• TASK STATEMENT:
Search term "stretches": work out how many lines of the data below contain it, and answer with that number alone.

═════ GIVEN DATA

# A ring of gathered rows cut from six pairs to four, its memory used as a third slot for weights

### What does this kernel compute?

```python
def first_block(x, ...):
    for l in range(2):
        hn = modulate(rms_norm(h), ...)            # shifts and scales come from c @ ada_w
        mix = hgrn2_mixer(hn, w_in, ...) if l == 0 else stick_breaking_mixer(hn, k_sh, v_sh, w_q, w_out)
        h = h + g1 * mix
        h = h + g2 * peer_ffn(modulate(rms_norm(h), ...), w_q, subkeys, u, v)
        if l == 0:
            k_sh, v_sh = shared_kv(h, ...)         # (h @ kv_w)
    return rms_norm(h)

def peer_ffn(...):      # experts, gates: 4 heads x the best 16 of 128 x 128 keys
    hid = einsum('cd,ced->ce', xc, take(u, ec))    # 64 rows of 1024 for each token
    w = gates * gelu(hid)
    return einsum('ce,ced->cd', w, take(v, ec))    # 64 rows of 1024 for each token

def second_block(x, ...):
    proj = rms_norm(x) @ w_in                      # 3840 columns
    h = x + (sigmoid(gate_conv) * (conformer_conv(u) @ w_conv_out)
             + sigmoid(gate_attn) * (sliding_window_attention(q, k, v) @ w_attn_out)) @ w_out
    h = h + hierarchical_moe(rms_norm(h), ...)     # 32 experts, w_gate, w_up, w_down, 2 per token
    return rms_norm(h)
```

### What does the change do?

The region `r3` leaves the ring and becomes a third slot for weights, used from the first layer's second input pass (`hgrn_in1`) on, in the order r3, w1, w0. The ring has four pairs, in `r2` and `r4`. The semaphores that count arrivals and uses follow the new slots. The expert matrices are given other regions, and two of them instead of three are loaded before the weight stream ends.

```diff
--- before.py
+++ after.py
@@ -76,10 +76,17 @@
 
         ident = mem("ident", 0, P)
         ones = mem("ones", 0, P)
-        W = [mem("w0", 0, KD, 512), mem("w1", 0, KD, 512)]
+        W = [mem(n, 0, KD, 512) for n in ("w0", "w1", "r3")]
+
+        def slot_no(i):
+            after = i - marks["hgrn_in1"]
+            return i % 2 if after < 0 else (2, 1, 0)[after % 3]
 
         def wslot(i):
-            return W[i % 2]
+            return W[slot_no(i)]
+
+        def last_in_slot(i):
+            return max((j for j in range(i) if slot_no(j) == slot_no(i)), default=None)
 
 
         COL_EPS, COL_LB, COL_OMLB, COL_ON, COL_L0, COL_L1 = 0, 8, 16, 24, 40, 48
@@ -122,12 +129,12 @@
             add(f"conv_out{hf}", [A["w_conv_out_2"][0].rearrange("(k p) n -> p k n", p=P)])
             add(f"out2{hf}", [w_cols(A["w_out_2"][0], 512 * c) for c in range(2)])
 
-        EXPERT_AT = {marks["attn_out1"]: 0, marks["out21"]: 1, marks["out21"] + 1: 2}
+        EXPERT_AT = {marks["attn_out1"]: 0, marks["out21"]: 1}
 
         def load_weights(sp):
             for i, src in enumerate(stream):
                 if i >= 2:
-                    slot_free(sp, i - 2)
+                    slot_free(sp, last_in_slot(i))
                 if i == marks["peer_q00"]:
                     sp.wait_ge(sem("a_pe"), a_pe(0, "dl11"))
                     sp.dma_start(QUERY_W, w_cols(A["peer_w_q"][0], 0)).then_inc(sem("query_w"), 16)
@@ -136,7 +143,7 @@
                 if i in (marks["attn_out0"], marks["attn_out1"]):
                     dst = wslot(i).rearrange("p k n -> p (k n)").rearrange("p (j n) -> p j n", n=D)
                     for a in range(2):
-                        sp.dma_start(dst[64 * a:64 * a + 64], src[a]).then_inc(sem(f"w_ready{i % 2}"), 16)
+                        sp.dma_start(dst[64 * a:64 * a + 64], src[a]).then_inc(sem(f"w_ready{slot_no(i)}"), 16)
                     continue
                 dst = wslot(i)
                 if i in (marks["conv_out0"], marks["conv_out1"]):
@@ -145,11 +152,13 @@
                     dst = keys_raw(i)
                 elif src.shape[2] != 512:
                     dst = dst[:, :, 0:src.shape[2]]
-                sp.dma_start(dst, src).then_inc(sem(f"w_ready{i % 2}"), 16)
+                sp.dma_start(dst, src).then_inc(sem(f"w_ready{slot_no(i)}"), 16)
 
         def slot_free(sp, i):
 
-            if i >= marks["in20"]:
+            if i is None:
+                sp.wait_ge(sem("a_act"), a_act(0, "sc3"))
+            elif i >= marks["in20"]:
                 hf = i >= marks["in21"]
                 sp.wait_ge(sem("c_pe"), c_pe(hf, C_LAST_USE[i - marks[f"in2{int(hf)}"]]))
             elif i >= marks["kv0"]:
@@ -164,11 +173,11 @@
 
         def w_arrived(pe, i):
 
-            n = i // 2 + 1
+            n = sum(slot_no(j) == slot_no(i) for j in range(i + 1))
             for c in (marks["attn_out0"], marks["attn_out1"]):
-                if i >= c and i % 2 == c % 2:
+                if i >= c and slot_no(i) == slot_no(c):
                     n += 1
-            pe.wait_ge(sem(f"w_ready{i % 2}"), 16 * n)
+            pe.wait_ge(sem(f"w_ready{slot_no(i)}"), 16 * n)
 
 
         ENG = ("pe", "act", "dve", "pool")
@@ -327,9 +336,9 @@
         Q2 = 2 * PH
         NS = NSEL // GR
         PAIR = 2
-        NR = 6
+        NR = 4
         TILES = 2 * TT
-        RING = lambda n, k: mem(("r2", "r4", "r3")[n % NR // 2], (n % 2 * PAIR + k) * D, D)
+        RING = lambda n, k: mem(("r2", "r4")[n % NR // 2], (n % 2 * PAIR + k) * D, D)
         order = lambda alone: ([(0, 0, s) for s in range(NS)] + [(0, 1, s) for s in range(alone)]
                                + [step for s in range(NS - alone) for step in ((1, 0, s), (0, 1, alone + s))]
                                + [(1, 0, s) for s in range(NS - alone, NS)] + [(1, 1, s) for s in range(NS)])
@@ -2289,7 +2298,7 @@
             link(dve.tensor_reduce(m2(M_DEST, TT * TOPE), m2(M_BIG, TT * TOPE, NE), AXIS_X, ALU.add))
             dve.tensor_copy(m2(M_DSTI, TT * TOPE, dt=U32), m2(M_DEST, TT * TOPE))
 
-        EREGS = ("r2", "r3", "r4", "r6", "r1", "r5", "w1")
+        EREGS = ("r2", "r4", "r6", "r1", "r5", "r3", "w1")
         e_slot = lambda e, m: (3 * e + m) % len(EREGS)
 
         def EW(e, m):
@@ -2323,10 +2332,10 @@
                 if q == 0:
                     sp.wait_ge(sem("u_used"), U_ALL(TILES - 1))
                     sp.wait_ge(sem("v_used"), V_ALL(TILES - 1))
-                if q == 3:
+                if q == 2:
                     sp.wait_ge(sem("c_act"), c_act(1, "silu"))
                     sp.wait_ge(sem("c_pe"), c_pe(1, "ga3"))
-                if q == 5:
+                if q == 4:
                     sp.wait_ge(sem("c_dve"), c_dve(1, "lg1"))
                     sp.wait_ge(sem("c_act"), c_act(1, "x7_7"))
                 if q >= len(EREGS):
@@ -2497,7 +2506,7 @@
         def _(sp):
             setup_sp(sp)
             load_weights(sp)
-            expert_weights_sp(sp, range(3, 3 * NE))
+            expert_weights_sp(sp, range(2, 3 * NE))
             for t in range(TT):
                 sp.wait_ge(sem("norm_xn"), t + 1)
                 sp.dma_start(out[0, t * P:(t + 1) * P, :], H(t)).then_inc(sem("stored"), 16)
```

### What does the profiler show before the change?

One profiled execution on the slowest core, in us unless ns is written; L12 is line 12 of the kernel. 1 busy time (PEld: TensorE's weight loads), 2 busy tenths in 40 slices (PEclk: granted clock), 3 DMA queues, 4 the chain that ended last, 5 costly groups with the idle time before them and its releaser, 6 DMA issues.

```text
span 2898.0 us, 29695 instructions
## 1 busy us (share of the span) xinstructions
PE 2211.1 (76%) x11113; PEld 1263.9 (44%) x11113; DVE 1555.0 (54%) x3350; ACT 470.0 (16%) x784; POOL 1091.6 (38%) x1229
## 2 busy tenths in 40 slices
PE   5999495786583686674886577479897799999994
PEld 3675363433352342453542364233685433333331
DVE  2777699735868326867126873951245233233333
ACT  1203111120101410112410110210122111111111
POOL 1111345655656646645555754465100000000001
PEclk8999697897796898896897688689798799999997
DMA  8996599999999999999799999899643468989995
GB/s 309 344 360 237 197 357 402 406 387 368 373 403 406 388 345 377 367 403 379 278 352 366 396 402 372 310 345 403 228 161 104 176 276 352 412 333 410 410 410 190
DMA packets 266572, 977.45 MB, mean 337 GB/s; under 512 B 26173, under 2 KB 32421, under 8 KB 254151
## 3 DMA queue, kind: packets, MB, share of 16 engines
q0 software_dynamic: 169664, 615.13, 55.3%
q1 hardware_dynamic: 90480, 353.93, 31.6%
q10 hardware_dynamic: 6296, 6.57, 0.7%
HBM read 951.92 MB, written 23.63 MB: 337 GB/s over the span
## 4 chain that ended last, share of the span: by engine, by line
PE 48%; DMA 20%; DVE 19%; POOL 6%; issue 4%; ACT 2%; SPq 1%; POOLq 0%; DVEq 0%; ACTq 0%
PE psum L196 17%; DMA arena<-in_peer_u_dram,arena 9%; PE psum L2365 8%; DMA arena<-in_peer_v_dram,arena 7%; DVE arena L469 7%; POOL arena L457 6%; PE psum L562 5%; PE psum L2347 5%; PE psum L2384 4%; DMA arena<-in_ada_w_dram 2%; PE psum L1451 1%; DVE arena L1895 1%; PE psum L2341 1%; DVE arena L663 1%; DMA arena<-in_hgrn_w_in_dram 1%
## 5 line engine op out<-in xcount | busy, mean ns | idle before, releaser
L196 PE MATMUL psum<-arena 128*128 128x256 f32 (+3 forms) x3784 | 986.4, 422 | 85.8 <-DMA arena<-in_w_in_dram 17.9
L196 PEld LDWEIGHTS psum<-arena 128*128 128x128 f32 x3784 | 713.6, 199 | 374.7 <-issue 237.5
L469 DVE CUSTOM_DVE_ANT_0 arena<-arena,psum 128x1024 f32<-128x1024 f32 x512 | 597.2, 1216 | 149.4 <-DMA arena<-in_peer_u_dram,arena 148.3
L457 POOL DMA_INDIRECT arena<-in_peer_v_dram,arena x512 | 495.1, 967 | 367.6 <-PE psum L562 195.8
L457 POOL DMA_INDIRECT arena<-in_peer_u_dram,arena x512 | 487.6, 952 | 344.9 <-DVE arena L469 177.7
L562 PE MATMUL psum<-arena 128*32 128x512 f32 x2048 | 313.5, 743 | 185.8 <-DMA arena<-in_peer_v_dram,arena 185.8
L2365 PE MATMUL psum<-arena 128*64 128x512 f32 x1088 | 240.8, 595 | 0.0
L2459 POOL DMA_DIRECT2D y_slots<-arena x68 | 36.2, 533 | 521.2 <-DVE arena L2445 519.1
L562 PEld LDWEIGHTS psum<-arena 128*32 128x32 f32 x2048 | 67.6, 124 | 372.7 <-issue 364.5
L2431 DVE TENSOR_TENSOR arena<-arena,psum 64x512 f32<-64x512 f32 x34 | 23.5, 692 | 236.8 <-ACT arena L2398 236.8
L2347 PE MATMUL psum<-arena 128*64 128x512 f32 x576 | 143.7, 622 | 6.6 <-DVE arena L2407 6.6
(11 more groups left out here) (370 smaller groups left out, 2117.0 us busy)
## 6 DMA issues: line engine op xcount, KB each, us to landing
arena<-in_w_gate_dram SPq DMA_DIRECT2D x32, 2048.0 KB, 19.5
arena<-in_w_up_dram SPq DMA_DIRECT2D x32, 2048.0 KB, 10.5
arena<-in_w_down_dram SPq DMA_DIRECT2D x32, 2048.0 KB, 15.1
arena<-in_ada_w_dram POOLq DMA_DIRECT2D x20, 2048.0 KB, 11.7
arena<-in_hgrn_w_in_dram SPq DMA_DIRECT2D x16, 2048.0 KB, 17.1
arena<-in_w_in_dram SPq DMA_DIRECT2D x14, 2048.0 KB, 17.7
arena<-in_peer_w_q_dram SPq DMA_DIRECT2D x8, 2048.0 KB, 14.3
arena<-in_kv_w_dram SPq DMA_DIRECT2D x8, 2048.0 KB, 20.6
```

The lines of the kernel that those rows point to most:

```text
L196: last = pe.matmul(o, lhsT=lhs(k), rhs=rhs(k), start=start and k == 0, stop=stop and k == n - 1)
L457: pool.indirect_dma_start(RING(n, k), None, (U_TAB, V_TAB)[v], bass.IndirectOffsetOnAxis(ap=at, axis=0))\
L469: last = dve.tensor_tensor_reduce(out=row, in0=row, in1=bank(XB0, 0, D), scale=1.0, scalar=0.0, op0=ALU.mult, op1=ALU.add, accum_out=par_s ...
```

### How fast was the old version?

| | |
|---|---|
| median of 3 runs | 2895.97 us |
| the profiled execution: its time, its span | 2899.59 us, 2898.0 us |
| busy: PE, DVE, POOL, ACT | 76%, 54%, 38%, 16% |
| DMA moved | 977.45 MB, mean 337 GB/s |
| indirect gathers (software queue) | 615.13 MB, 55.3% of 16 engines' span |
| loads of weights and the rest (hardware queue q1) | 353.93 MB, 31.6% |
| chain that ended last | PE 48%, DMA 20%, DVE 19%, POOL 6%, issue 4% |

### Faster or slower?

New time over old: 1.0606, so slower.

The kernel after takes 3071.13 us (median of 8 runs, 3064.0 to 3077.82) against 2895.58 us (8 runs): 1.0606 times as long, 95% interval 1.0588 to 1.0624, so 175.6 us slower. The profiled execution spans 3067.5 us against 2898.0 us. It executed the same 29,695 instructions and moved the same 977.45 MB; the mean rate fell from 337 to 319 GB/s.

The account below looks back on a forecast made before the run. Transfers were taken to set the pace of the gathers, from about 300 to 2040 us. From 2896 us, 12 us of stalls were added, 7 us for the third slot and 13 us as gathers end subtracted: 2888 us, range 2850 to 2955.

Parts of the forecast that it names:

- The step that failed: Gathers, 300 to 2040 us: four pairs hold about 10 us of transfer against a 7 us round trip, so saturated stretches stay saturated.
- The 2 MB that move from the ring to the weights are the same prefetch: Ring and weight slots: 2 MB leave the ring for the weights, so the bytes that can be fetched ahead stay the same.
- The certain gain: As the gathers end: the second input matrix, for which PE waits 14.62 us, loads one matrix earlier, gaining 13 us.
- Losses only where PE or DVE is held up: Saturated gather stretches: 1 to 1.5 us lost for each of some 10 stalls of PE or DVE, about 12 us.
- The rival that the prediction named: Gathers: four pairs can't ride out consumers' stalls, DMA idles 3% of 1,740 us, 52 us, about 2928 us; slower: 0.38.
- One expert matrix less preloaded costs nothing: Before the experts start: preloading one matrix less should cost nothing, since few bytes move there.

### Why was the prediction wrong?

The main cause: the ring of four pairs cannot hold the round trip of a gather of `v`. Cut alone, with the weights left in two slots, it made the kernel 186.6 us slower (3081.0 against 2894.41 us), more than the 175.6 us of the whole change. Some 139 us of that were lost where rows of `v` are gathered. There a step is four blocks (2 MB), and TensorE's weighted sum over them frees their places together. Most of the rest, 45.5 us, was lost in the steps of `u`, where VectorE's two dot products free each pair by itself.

══════════

• EXERCISE RESPONSE:
2